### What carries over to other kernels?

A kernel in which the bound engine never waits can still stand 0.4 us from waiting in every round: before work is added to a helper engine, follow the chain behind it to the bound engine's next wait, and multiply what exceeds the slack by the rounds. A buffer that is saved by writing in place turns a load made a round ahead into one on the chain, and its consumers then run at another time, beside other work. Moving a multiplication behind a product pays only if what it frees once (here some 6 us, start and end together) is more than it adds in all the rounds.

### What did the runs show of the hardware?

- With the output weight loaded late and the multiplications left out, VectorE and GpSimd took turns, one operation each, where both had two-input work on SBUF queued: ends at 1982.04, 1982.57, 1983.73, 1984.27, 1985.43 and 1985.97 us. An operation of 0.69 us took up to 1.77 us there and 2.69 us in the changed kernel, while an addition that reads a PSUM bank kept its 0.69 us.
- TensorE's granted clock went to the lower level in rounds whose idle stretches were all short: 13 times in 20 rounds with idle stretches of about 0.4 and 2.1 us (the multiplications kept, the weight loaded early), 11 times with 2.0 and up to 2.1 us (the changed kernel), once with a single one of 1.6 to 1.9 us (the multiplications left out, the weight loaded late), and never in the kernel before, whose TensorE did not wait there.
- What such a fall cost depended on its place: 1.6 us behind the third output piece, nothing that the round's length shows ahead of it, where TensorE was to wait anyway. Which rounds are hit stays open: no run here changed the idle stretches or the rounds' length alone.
++++++++++++++++++++
## TASK DETAILS
The entries shown above must be restated word for word.

## FINISHED EXERCISE
### What carries over to other kernels?

A kernel in which the bound engine never waits can still stand 0.4 us from waiting in every round: before work is added to a helper engine, follow the chain behind it to the bound engine's next wait, and multiply what exceeds the slack by the rounds. A buffer that is saved by writing in place turns a load made a round ahead into one on the chain, and its consumers then run at another time, beside other work. Moving a multiplication behind a product pays only if what it frees once (here some 6 us, start and end together) is more than it adds in all the rounds.

### What did the runs show of the hardware?

- With the output weight loaded late and the multiplications left out, VectorE and GpSimd took turns, one operation each, where both had two-input work on SBUF queued: ends at 1982.04, 1982.57, 1983.73, 1984.27, 1985.43 and 1985.97 us. An operation of 0.69 us took up to 1.77 us there and 2.69 us in the changed kernel, while an addition that reads a PSUM bank kept its 0.69 us.
- TensorE's granted clock went to the lower level in rounds whose idle stretches were all short: 13 times in 20 rounds with idle stretches of about 0.4 and 2.1 us (the multiplications kept, the weight loaded early), 11 times with 2.0 and up to 2.1 us (the changed kernel), once with a single one of 1.6 to 1.9 us (the multiplications left out, the weight loaded late), and never in the kernel before, whose TensorE did not wait there.
- What such a fall cost depended on its place: 1.6 us behind the third output piece, nothing that the round's length shows ahead of it, where TensorE was to wait anyway. Which rounds are hit stays open: no run here changed the idle stretches or the rounds' length alone.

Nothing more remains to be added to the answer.